(Excerpts from a dataset)

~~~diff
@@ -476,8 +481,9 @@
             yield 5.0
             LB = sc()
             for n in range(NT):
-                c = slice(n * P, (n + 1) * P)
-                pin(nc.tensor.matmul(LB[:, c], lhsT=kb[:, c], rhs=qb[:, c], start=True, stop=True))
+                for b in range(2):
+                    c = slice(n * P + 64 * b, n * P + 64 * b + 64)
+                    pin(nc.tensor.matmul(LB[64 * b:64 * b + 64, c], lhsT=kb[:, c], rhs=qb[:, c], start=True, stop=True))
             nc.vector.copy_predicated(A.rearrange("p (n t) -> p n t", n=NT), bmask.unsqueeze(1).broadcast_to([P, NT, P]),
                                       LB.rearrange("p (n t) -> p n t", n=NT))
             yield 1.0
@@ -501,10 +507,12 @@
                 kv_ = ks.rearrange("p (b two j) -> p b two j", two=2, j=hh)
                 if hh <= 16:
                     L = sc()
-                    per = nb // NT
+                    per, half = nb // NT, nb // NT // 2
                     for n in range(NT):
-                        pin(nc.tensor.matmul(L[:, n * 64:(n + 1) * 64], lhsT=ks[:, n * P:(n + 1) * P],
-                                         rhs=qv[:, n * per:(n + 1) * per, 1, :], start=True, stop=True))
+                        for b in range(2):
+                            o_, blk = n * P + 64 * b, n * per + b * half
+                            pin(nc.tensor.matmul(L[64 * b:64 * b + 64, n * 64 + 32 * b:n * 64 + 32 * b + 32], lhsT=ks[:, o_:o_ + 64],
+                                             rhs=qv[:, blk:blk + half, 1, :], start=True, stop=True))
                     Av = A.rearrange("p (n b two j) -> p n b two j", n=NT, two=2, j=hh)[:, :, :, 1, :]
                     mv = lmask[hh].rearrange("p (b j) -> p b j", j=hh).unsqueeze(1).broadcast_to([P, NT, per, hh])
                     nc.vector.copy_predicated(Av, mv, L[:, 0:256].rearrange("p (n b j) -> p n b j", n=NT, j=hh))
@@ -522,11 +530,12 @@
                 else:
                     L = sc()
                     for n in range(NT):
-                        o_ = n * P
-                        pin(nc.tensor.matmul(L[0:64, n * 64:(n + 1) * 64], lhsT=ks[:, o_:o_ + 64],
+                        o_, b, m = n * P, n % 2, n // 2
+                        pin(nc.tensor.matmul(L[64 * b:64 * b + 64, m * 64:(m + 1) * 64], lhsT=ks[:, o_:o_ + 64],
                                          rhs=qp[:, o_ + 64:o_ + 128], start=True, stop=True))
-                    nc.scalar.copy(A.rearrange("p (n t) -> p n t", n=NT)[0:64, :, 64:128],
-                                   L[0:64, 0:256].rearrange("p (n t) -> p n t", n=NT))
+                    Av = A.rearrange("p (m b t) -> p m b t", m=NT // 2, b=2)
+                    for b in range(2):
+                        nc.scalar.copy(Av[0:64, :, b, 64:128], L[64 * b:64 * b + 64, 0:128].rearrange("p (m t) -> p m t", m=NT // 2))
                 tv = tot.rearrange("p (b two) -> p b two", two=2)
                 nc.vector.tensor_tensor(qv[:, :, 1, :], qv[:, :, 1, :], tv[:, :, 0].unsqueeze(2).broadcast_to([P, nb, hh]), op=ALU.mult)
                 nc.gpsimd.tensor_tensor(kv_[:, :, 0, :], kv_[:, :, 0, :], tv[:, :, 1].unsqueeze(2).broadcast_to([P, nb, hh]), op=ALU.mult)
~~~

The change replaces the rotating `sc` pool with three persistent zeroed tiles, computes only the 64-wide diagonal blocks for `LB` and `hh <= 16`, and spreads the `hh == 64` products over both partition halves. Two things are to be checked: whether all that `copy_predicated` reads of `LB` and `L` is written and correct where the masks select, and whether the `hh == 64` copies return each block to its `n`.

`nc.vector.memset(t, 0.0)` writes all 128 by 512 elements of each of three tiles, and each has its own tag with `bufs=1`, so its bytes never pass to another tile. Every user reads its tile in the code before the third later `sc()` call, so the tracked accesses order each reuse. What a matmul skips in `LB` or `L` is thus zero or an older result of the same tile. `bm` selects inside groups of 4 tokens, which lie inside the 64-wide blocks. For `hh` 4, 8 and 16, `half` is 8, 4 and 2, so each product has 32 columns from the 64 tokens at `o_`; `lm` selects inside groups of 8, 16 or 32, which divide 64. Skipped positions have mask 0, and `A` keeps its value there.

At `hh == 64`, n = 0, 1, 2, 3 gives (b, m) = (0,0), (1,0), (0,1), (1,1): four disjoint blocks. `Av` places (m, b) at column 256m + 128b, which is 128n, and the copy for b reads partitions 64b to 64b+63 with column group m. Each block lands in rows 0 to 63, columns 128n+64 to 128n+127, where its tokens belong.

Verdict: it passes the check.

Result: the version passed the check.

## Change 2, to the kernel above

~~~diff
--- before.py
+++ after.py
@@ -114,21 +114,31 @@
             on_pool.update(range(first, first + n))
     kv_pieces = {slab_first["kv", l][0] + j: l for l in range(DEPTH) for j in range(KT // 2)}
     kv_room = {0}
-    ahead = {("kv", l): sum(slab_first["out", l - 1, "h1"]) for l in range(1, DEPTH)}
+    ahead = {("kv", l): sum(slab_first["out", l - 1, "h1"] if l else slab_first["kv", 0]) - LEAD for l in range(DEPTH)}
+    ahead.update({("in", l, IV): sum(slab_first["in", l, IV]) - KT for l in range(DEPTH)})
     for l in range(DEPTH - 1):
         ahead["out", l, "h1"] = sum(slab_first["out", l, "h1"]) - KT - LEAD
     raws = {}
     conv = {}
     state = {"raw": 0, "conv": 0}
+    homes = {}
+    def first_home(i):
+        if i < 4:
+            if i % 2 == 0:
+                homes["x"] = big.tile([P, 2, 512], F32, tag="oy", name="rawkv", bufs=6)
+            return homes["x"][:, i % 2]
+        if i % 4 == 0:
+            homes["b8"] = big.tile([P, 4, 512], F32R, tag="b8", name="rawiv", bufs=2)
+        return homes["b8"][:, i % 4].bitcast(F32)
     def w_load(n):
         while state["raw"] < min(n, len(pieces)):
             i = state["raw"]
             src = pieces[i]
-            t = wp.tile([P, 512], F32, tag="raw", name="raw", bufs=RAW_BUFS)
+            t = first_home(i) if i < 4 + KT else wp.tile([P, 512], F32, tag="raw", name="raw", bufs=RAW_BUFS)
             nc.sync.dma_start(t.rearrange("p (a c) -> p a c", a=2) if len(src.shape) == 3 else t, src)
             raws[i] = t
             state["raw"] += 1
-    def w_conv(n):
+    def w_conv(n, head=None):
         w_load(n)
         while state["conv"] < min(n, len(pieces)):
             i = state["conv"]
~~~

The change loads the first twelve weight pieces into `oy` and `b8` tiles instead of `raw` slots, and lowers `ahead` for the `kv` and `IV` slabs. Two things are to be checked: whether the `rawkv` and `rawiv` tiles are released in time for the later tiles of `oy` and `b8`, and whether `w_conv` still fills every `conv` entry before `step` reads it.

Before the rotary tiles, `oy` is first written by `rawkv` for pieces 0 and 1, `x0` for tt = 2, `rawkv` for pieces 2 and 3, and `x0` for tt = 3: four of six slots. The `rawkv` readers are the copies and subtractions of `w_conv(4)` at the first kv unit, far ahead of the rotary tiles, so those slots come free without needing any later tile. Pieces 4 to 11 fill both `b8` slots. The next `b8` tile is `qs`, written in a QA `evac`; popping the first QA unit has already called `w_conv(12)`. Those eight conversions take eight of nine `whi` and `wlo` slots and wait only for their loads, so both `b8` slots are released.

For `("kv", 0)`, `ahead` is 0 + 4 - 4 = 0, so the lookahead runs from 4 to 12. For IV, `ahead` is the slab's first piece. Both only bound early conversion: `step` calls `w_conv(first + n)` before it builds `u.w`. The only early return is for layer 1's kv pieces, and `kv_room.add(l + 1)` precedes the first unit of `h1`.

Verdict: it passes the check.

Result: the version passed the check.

WHAT YOU HAVE TO DO:
In the records, find every line that has the string "where" and copy it.

RESULT OF THE TASK:
The change replaces the rotating `sc` pool with three persistent zeroed tiles, computes only the 64-wide diagonal blocks for `LB` and `hh <= 16`, and spreads the `hh == 64` products over both partition halves. Two things are to be checked: whether all that `copy_predicated` reads of `LB` and `L` is written and correct where the masks select, and whether the `hh == 64` copies return each block to its `n`.
At `hh == 64`, n = 0, 1, 2, 3 gives (b, m) = (0,0), (1,0), (0,1), (1,1): four disjoint blocks. `Av` places (m, b) at column 256m + 128b, which is 128n, and the copy for b reads partitions 64b to 64b+63 with column group m. Each block lands in rows 0 to 63, columns 128n+64 to 128n+127, where its tokens belong.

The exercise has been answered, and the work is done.